Extracted entries
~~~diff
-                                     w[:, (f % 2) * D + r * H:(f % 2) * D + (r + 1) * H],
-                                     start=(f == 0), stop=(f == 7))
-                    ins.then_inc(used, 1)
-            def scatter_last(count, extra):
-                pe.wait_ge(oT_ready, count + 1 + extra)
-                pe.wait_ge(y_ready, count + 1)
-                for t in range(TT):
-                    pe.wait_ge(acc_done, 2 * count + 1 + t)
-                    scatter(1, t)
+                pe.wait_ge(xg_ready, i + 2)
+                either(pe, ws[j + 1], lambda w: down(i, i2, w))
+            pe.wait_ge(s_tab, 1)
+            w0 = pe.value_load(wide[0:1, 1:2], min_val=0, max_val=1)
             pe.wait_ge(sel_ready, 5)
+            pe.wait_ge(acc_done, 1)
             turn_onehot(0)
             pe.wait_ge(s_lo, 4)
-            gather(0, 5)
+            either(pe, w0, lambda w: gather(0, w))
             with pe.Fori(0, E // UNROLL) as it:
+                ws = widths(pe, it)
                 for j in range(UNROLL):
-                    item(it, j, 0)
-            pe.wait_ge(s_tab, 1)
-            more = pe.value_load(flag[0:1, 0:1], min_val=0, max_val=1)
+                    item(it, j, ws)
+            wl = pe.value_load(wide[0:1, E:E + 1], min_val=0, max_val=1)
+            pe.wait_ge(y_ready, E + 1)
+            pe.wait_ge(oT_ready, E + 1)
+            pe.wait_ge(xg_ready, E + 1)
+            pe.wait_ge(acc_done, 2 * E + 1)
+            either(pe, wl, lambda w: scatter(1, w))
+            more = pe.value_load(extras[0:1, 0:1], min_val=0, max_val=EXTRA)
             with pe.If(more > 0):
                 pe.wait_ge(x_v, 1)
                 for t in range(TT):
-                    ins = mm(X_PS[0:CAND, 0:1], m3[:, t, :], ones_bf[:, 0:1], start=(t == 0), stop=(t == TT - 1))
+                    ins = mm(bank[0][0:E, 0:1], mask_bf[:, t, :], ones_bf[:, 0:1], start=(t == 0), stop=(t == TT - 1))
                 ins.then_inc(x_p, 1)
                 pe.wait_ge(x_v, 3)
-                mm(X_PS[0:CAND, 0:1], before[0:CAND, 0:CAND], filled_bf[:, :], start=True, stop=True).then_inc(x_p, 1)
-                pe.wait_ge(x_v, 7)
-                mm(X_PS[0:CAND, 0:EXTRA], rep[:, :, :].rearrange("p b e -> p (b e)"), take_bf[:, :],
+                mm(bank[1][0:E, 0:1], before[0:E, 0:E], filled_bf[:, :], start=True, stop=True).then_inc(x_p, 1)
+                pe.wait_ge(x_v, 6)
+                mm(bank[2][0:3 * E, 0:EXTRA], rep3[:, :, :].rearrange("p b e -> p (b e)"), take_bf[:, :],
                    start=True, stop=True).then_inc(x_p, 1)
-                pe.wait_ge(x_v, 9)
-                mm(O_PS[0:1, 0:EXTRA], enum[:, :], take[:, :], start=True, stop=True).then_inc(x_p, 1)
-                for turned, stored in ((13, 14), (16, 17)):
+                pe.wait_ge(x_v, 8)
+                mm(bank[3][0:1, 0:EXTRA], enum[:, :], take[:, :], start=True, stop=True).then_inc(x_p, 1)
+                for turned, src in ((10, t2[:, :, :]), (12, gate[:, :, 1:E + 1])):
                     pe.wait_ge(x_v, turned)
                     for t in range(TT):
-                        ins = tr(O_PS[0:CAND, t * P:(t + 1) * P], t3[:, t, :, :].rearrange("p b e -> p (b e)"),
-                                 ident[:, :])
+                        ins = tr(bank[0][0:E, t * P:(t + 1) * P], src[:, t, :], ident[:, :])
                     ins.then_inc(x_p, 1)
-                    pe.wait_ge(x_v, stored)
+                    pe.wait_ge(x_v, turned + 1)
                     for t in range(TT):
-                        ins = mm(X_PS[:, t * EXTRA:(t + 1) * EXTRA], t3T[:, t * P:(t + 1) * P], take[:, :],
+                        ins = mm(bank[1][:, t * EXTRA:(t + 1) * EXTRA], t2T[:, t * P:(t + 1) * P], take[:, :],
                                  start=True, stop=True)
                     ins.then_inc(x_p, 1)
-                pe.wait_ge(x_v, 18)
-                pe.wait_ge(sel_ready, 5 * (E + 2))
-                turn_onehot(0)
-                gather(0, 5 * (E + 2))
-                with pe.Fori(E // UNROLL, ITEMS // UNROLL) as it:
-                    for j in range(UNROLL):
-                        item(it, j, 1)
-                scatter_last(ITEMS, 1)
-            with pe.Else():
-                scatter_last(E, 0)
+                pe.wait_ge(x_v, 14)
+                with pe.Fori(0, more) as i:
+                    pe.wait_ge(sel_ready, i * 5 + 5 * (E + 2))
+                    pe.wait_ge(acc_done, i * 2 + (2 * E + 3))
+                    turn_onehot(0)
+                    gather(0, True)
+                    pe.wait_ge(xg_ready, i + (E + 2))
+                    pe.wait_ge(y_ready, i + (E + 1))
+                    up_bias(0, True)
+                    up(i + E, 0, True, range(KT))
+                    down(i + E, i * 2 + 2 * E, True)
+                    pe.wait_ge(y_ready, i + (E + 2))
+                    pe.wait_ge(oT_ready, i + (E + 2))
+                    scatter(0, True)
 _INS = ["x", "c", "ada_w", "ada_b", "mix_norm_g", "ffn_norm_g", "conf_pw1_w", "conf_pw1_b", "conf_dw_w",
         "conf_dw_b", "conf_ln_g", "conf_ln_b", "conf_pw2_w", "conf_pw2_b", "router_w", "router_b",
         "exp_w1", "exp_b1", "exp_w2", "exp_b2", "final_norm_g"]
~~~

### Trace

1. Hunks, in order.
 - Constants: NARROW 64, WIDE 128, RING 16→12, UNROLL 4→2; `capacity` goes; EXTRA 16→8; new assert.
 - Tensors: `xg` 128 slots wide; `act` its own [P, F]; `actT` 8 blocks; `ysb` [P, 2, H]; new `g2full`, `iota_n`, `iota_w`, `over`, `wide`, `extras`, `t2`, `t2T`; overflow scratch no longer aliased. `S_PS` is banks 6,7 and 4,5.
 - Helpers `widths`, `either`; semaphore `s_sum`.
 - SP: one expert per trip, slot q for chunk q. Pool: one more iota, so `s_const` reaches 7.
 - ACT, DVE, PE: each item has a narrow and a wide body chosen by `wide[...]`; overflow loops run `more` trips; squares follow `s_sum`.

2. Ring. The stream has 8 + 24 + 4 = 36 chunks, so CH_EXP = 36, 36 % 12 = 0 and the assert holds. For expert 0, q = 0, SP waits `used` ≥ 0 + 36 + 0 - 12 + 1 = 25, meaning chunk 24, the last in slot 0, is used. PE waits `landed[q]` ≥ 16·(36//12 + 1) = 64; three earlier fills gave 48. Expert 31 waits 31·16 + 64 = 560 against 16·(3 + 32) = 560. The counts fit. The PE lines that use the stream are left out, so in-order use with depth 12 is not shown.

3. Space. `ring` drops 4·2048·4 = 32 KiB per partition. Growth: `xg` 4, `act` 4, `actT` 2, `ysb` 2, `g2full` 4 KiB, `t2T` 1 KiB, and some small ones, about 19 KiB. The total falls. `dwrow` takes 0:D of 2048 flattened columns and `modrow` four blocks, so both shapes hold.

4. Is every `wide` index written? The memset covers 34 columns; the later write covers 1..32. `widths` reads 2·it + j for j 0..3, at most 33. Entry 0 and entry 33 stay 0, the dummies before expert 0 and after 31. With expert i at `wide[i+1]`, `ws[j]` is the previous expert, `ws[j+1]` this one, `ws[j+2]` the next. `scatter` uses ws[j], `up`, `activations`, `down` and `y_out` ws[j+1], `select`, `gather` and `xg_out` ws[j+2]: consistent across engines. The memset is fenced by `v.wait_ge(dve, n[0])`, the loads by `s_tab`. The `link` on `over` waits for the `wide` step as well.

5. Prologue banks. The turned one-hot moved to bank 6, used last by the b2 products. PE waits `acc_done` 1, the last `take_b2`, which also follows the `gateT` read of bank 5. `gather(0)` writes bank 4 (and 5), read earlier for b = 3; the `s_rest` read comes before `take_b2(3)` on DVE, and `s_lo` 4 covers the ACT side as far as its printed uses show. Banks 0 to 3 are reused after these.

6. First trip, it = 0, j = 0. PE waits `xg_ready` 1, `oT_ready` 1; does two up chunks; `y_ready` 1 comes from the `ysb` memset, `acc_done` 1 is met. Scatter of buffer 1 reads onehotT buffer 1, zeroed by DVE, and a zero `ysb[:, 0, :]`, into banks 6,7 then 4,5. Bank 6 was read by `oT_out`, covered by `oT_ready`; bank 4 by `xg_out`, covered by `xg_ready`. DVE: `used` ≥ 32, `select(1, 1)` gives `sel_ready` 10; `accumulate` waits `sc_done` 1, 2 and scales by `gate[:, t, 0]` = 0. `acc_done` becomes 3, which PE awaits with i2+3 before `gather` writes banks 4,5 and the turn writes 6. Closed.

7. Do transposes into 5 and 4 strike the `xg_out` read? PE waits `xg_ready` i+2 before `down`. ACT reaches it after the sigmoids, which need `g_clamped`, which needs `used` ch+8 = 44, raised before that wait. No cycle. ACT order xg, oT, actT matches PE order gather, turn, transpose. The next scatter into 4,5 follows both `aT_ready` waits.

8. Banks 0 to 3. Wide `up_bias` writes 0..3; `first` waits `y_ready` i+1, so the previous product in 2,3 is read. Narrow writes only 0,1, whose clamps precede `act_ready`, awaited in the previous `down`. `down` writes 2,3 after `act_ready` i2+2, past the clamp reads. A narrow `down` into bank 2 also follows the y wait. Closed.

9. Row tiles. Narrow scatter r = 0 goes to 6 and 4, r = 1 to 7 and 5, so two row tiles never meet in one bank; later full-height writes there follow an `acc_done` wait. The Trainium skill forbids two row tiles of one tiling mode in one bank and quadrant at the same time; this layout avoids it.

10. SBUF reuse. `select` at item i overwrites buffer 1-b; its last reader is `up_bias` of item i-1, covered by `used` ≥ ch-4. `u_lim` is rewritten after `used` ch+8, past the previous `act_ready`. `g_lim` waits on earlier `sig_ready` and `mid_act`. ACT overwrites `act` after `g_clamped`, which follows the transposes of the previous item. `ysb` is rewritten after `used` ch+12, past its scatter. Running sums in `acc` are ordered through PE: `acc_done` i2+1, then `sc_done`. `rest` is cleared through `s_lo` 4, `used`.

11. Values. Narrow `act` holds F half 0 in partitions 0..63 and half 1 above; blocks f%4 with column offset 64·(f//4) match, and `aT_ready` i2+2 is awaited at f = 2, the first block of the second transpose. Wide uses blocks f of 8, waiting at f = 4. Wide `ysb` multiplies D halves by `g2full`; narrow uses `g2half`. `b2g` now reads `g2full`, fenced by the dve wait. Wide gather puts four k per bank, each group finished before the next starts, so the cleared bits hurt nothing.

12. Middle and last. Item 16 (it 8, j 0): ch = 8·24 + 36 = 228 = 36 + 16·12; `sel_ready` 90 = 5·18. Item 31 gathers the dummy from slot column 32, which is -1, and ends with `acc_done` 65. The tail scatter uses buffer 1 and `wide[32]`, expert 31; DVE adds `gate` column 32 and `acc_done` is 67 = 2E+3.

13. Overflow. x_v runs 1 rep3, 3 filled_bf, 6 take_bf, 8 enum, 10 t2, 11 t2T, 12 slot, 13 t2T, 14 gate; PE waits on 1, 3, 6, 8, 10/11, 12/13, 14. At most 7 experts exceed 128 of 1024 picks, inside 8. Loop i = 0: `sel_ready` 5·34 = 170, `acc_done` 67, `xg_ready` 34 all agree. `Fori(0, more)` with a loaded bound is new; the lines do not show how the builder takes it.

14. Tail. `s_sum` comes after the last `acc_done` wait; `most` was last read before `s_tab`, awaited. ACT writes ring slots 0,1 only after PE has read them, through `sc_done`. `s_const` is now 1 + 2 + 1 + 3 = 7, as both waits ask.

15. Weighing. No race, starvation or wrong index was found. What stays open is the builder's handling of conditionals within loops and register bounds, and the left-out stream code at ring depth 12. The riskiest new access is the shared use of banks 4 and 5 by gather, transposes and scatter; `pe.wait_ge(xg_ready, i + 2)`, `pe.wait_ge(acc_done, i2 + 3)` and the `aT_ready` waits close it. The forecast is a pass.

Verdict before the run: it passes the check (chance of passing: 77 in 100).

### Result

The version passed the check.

Task directions
When the line with "- ACT, DVE, PE: each" is reached in the data above, start copying there, and copy each line exactly until the line with "5. Prologue banks." has been copied; copy nothing else.

Reply
 - ACT, DVE, PE: each item has a narrow and a wide body chosen by `wide[...]`; overflow loops run `more` trips; squares follow `s_sum`.

2. Ring. The stream has 8 + 24 + 4 = 36 chunks, so CH_EXP = 36, 36 % 12 = 0 and the assert holds. For expert 0, q = 0, SP waits `used` ≥ 0 + 36 + 0 - 12 + 1 = 25, meaning chunk 24, the last in slot 0, is used. PE waits `landed[q]` ≥ 16·(36//12 + 1) = 64; three earlier fills gave 48. Expert 31 waits 31·16 + 64 = 560 against 16·(3 + 32) = 560. The counts fit. The PE lines that use the stream are left out, so in-order use with depth 12 is not shown.

3. Space. `ring` drops 4·2048·4 = 32 KiB per partition. Growth: `xg` 4, `act` 4, `actT` 2, `ysb` 2, `g2full` 4 KiB, `t2T` 1 KiB, and some small ones, about 19 KiB. The total falls. `dwrow` takes 0:D of 2048 flattened columns and `modrow` four blocks, so both shapes hold.

4. Is every `wide` index written? The memset covers 34 columns; the later write covers 1..32. `widths` reads 2·it + j for j 0..3, at most 33. Entry 0 and entry 33 stay 0, the dummies before expert 0 and after 31. With expert i at `wide[i+1]`, `ws[j]` is the previous expert, `ws[j+1]` this one, `ws[j+2]` the next. `scatter` uses ws[j], `up`, `activations`, `down` and `y_out` ws[j+1], `select`, `gather` and `xg_out` ws[j+2]: consistent across engines. The memset is fenced by `v.wait_ge(dve, n[0])`, the loads by `s_tab`. The `link` on `over` waits for the `wide` step as well.

5. Prologue banks. The turned one-hot moved to bank 6, used last by the b2 products. PE waits `acc_done` 1, the last `take_b2`, which also follows the `gateT` read of bank 5. `gather(0)` writes bank 4 (and 5), read earlier for b = 3; the `s_rest` read comes before `take_b2(3)` on DVE, and `s_lo` 4 covers the ACT side as far as its printed uses show. Banks 0 to 3 are reused after these.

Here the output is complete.